The lines to find are those in the entries that hold the word "hsel"; copy every one of them.

□ □ □ □ □ □ □

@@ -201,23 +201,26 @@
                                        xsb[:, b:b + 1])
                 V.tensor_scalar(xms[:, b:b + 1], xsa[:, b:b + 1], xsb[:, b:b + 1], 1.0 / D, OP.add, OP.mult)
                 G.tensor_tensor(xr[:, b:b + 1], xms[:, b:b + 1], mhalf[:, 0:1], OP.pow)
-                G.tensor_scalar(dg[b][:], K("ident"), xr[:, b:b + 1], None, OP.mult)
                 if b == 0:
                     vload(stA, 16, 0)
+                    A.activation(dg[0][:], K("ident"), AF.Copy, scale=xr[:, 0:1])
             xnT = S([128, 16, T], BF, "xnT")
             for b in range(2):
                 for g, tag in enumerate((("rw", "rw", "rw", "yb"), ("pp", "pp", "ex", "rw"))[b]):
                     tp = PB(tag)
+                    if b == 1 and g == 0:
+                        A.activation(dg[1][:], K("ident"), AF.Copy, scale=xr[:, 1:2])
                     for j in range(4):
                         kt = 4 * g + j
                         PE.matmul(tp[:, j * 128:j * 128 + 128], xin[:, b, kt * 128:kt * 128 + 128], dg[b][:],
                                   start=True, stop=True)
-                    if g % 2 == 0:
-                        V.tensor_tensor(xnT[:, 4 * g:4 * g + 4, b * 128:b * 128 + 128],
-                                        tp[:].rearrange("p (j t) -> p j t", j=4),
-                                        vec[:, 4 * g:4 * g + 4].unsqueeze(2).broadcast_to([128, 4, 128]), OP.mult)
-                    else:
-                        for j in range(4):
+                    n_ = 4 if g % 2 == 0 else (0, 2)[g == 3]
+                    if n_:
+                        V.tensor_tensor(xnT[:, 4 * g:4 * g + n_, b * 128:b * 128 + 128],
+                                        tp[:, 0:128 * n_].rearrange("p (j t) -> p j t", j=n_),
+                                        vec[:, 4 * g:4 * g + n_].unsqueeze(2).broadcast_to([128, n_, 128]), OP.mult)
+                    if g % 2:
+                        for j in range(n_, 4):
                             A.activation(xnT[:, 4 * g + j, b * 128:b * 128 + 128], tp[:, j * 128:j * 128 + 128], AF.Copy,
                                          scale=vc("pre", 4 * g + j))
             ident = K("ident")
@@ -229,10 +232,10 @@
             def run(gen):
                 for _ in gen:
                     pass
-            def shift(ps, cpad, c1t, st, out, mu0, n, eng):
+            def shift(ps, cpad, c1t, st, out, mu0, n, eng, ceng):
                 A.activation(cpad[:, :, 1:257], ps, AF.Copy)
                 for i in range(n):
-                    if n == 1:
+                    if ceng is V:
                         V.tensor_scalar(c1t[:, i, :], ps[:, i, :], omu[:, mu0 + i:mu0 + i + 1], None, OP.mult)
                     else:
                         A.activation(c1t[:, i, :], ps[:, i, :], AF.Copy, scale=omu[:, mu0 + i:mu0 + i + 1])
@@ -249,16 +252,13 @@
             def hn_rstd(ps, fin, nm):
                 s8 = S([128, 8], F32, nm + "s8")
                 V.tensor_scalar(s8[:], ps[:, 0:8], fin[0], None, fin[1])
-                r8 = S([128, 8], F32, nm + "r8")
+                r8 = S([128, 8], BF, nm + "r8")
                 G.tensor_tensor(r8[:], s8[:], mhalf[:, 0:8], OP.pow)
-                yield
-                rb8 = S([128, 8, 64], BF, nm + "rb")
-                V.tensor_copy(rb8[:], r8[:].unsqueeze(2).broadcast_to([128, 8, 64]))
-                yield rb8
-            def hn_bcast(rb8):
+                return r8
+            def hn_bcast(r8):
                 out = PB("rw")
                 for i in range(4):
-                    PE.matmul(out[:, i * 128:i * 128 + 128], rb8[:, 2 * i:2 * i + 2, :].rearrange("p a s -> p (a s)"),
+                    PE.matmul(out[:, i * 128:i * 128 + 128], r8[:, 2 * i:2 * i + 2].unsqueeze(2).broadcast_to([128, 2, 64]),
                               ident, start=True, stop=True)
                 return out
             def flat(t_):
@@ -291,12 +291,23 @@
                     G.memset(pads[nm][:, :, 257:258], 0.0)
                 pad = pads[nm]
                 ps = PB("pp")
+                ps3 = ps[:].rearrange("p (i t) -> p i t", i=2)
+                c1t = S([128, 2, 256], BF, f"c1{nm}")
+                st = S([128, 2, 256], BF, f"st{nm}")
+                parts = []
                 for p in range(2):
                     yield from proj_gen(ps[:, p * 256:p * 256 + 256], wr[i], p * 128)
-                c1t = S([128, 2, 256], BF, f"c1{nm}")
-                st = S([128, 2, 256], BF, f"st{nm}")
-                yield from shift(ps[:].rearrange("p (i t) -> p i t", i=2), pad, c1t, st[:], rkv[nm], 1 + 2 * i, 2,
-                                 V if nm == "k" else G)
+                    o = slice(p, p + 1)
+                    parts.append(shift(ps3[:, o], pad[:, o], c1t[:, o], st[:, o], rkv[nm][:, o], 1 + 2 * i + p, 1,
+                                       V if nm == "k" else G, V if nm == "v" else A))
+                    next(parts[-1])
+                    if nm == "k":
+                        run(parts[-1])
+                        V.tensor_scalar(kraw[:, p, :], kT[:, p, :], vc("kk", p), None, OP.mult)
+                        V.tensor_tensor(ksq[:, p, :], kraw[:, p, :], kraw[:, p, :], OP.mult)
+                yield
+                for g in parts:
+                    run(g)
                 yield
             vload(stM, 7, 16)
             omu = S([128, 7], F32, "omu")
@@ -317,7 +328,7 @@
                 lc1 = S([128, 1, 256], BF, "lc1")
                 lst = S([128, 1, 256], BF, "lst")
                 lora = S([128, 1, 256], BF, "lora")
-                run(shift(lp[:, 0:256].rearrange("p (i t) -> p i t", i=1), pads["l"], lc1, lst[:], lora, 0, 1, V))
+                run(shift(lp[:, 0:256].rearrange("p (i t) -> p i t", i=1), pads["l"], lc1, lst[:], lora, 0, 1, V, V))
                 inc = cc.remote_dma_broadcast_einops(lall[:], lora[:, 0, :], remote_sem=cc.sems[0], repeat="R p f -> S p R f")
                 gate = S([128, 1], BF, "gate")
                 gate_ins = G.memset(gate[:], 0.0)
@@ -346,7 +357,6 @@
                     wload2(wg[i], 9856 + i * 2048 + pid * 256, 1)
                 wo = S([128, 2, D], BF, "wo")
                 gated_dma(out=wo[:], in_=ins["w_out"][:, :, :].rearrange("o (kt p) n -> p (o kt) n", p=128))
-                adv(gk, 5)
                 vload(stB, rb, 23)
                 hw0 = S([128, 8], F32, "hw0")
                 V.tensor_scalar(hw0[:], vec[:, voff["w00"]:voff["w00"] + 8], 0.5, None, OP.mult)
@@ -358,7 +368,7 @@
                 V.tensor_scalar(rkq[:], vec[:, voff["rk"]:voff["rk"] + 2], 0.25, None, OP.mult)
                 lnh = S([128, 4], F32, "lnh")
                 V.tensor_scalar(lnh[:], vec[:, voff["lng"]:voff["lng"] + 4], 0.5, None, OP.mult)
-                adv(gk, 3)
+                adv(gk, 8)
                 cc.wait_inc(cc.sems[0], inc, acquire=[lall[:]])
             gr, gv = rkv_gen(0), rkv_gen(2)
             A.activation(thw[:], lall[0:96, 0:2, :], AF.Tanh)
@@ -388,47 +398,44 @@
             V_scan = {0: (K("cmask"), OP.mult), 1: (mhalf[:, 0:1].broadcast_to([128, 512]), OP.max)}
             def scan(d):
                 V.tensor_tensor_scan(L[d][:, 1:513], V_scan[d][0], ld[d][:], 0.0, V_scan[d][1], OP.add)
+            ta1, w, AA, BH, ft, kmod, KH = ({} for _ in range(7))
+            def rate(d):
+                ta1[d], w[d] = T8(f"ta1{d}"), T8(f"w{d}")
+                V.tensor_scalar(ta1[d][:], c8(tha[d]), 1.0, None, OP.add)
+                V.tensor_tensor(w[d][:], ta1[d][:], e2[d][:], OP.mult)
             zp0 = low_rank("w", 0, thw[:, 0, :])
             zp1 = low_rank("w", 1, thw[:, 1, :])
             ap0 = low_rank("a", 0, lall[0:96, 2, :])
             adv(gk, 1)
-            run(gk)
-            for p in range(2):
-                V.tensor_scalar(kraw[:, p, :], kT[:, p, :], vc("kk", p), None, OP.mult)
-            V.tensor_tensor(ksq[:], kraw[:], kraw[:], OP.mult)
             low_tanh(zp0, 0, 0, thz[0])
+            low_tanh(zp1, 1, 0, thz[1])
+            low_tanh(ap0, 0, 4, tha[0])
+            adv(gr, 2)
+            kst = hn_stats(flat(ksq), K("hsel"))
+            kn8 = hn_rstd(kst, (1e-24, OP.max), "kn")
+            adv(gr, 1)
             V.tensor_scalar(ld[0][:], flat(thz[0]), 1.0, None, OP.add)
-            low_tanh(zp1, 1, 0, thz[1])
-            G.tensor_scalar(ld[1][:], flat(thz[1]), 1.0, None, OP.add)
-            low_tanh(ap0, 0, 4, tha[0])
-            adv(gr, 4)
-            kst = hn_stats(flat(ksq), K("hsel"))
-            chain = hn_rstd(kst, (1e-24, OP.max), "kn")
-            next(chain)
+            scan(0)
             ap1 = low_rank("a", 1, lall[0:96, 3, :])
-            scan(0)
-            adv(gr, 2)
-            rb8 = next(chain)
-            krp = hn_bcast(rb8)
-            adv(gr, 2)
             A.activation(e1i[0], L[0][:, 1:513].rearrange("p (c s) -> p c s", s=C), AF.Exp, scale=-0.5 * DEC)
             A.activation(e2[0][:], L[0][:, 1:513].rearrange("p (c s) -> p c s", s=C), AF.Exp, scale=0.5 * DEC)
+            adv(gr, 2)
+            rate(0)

□ □ □ □ □ □ □

- [Response]:
+            kst = hn_stats(flat(ksq), K("hsel"))
-            kst = hn_stats(flat(ksq), K("hsel"))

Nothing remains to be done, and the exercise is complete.